* **Record set**
---

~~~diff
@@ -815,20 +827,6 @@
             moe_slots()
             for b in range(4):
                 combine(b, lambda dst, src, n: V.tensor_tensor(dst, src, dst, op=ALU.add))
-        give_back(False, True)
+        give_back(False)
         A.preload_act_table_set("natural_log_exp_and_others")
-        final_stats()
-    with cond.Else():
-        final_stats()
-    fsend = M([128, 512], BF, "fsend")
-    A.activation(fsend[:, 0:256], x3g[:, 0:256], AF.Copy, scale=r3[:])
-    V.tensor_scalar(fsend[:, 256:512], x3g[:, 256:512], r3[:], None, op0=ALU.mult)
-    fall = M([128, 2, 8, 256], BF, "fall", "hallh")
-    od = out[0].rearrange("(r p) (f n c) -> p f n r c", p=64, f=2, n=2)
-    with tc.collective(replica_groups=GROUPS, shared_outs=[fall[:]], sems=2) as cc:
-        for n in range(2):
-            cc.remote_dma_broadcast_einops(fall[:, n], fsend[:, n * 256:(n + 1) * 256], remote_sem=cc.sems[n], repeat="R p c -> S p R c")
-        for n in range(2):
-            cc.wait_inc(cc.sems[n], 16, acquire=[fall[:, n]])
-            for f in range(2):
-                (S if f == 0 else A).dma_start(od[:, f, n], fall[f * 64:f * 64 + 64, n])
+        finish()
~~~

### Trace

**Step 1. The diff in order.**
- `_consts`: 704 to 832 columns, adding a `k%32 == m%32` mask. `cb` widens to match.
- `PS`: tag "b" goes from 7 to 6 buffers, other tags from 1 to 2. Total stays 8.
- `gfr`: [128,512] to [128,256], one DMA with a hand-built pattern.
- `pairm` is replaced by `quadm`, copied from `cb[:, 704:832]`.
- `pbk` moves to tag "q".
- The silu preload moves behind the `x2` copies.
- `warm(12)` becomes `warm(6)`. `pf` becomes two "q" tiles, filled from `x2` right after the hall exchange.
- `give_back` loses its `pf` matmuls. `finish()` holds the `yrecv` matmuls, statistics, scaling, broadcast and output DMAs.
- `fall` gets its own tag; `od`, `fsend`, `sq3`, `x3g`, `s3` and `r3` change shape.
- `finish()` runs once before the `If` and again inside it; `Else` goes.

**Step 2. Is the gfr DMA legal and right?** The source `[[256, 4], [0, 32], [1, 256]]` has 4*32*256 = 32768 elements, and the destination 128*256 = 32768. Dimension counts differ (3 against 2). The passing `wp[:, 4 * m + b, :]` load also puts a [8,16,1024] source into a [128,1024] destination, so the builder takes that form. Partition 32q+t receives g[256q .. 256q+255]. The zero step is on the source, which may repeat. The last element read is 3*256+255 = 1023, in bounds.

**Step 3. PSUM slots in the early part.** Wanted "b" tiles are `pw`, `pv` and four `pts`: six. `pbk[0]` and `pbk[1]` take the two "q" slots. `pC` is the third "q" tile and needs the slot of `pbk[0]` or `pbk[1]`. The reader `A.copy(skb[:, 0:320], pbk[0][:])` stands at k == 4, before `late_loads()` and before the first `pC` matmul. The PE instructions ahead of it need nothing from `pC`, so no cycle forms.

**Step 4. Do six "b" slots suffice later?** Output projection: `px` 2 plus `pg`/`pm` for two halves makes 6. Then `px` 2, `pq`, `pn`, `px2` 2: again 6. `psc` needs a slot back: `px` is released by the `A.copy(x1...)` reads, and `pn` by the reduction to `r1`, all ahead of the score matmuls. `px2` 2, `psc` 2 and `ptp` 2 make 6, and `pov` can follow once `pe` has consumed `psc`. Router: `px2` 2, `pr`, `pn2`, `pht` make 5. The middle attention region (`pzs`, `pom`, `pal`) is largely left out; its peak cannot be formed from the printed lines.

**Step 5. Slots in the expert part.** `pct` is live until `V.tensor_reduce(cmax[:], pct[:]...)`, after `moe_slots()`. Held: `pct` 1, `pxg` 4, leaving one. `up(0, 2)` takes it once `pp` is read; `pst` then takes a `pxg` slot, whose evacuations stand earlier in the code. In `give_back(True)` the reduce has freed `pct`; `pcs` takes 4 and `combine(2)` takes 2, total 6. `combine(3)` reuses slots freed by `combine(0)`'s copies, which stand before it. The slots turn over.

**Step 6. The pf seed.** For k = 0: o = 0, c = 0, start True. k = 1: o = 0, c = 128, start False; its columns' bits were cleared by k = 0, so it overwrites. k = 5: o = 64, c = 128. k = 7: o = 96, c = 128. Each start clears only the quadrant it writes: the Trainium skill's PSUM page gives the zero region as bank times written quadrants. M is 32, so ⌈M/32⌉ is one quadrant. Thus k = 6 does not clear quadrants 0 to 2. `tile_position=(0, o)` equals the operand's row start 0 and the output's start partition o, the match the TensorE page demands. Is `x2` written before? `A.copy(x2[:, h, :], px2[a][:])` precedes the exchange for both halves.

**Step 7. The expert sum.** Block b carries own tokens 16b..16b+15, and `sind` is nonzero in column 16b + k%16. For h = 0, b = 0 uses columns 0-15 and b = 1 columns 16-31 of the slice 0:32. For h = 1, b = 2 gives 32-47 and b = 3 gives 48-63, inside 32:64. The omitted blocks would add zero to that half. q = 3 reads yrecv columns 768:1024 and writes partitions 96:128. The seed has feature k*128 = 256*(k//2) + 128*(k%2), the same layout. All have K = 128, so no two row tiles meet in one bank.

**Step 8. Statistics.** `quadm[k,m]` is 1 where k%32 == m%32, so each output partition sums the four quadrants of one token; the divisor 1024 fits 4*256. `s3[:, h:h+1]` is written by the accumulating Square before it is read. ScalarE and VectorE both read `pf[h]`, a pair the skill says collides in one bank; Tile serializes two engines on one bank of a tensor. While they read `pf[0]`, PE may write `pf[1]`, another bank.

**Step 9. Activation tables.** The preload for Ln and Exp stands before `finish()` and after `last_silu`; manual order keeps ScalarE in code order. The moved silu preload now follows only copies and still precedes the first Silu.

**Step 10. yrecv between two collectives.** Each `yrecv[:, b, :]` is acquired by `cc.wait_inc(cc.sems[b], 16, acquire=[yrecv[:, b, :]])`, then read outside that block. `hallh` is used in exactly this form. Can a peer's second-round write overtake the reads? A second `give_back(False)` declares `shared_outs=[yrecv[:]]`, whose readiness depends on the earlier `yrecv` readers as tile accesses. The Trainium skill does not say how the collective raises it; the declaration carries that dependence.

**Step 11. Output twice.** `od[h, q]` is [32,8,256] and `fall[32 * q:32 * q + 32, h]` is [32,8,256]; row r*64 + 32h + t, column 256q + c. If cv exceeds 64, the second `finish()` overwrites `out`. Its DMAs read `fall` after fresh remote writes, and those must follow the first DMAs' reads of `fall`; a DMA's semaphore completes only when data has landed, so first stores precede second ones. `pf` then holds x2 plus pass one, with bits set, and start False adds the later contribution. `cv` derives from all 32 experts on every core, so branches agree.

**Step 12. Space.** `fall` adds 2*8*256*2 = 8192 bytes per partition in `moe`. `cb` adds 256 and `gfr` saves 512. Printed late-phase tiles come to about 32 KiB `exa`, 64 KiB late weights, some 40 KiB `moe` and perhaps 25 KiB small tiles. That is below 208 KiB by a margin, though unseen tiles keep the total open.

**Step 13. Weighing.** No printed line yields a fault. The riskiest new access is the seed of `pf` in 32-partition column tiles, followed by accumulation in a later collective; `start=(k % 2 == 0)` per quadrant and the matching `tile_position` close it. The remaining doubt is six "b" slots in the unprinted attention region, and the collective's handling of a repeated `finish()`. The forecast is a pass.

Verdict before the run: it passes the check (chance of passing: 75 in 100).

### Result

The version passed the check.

---

* **Exercise prompt**
An exact transcription of all the entries is needed.

* **Exercise response**
~~~diff
@@ -815,20 +827,6 @@
             moe_slots()
             for b in range(4):
                 combine(b, lambda dst, src, n: V.tensor_tensor(dst, src, dst, op=ALU.add))
-        give_back(False, True)
+        give_back(False)
         A.preload_act_table_set("natural_log_exp_and_others")
-        final_stats()
-    with cond.Else():
-        final_stats()
-    fsend = M([128, 512], BF, "fsend")
-    A.activation(fsend[:, 0:256], x3g[:, 0:256], AF.Copy, scale=r3[:])
-    V.tensor_scalar(fsend[:, 256:512], x3g[:, 256:512], r3[:], None, op0=ALU.mult)
-    fall = M([128, 2, 8, 256], BF, "fall", "hallh")
-    od = out[0].rearrange("(r p) (f n c) -> p f n r c", p=64, f=2, n=2)
-    with tc.collective(replica_groups=GROUPS, shared_outs=[fall[:]], sems=2) as cc:
-        for n in range(2):
-            cc.remote_dma_broadcast_einops(fall[:, n], fsend[:, n * 256:(n + 1) * 256], remote_sem=cc.sems[n], repeat="R p c -> S p R c")
-        for n in range(2):
-            cc.wait_inc(cc.sems[n], 16, acquire=[fall[:, n]])
-            for f in range(2):
-                (S if f == 0 else A).dma_start(od[:, f, n], fall[f * 64:f * 64 + 64, n])
+        finish()
~~~

### Trace

**Step 1. The diff in order.**
- `_consts`: 704 to 832 columns, adding a `k%32 == m%32` mask. `cb` widens to match.
- `PS`: tag "b" goes from 7 to 6 buffers, other tags from 1 to 2. Total stays 8.
- `gfr`: [128,512] to [128,256], one DMA with a hand-built pattern.
- `pairm` is replaced by `quadm`, copied from `cb[:, 704:832]`.
- `pbk` moves to tag "q".
- The silu preload moves behind the `x2` copies.
- `warm(12)` becomes `warm(6)`. `pf` becomes two "q" tiles, filled from `x2` right after the hall exchange.
- `give_back` loses its `pf` matmuls. `finish()` holds the `yrecv` matmuls, statistics, scaling, broadcast and output DMAs.
- `fall` gets its own tag; `od`, `fsend`, `sq3`, `x3g`, `s3` and `r3` change shape.
- `finish()` runs once before the `If` and again inside it; `Else` goes.

**Step 2. Is the gfr DMA legal and right?** The source `[[256, 4], [0, 32], [1, 256]]` has 4*32*256 = 32768 elements, and the destination 128*256 = 32768. Dimension counts differ (3 against 2). The passing `wp[:, 4 * m + b, :]` load also puts a [8,16,1024] source into a [128,1024] destination, so the builder takes that form. Partition 32q+t receives g[256q .. 256q+255]. The zero step is on the source, which may repeat. The last element read is 3*256+255 = 1023, in bounds.

**Step 3. PSUM slots in the early part.** Wanted "b" tiles are `pw`, `pv` and four `pts`: six. `pbk[0]` and `pbk[1]` take the two "q" slots. `pC` is the third "q" tile and needs the slot of `pbk[0]` or `pbk[1]`. The reader `A.copy(skb[:, 0:320], pbk[0][:])` stands at k == 4, before `late_loads()` and before the first `pC` matmul. The PE instructions ahead of it need nothing from `pC`, so no cycle forms.

**Step 4. Do six "b" slots suffice later?** Output projection: `px` 2 plus `pg`/`pm` for two halves makes 6. Then `px` 2, `pq`, `pn`, `px2` 2: again 6. `psc` needs a slot back: `px` is released by the `A.copy(x1...)` reads, and `pn` by the reduction to `r1`, all ahead of the score matmuls. `px2` 2, `psc` 2 and `ptp` 2 make 6, and `pov` can follow once `pe` has consumed `psc`. Router: `px2` 2, `pr`, `pn2`, `pht` make 5. The middle attention region (`pzs`, `pom`, `pal`) is largely left out; its peak cannot be formed from the printed lines.

**Step 5. Slots in the expert part.** `pct` is live until `V.tensor_reduce(cmax[:], pct[:]...)`, after `moe_slots()`. Held: `pct` 1, `pxg` 4, leaving one. `up(0, 2)` takes it once `pp` is read; `pst` then takes a `pxg` slot, whose evacuations stand earlier in the code. In `give_back(True)` the reduce has freed `pct`; `pcs` takes 4 and `combine(2)` takes 2, total 6. `combine(3)` reuses slots freed by `combine(0)`'s copies, which stand before it. The slots turn over.

**Step 6. The pf seed.** For k = 0: o = 0, c = 0, start True. k = 1: o = 0, c = 128, start False; its columns' bits were cleared by k = 0, so it overwrites. k = 5: o = 64, c = 128. k = 7: o = 96, c = 128. Each start clears only the quadrant it writes: the Trainium skill's PSUM page gives the zero region as bank times written quadrants. M is 32, so ⌈M/32⌉ is one quadrant. Thus k = 6 does not clear quadrants 0 to 2. `tile_position=(0, o)` equals the operand's row start 0 and the output's start partition o, the match the TensorE page demands. Is `x2` written before? `A.copy(x2[:, h, :], px2[a][:])` precedes the exchange for both halves.

**Step 7. The expert sum.** Block b carries own tokens 16b..16b+15, and `sind` is nonzero in column 16b + k%16. For h = 0, b = 0 uses columns 0-15 and b = 1 columns 16-31 of the slice 0:32. For h = 1, b = 2 gives 32-47 and b = 3 gives 48-63, inside 32:64. The omitted blocks would add zero to that half. q = 3 reads yrecv columns 768:1024 and writes partitions 96:128. The seed has feature k*128 = 256*(k//2) + 128*(k%2), the same layout. All have K = 128, so no two row tiles meet in one bank.

**Step 8. Statistics.** `quadm[k,m]` is 1 where k%32 == m%32, so each output partition sums the four quadrants of one token; the divisor 1024 fits 4*256. `s3[:, h:h+1]` is written by the accumulating Square before it is read. ScalarE and VectorE both read `pf[h]`, a pair the skill says collides in one bank; Tile serializes two engines on one bank of a tensor. While they read `pf[0]`, PE may write `pf[1]`, another bank.

**Step 9. Activation tables.** The preload for Ln and Exp stands before `finish()` and after `last_silu`; manual order keeps ScalarE in code order. The moved silu preload now follows only copies and still precedes the first Silu.

**Step 10. yrecv between two collectives.** Each `yrecv[:, b, :]` is acquired by `cc.wait_inc(cc.sems[b], 16, acquire=[yrecv[:, b, :]])`, then read outside that block. `hallh` is used in exactly this form. Can a peer's second-round write overtake the reads? A second `give_back(False)` declares `shared_outs=[yrecv[:]]`, whose readiness depends on the earlier `yrecv` readers as tile accesses. The Trainium skill does not say how the collective raises it; the declaration carries that dependence.

**Step 11. Output twice.** `od[h, q]` is [32,8,256] and `fall[32 * q:32 * q + 32, h]` is [32,8,256]; row r*64 + 32h + t, column 256q + c. If cv exceeds 64, the second `finish()` overwrites `out`. Its DMAs read `fall` after fresh remote writes, and those must follow the first DMAs' reads of `fall`; a DMA's semaphore completes only when data has landed, so first stores precede second ones. `pf` then holds x2 plus pass one, with bits set, and start False adds the later contribution. `cv` derives from all 32 experts on every core, so branches agree.

**Step 12. Space.** `fall` adds 2*8*256*2 = 8192 bytes per partition in `moe`. `cb` adds 256 and `gfr` saves 512. Printed late-phase tiles come to about 32 KiB `exa`, 64 KiB late weights, some 40 KiB `moe` and perhaps 25 KiB small tiles. That is below 208 KiB by a margin, though unseen tiles keep the total open.

**Step 13. Weighing.** No printed line yields a fault. The riskiest new access is the seed of `pf` in 32-partition column tiles, followed by accumulation in a later collective; `start=(k % 2 == 0)` per quadrant and the matching `tile_position` close it. The remaining doubt is six "b" slots in the unprinted attention region, and the collective's handling of a repeated `finish()`. The forecast is a pass.

Verdict before the run: it passes the check (chance of passing: 75 in 100).

### Result

The version passed the check.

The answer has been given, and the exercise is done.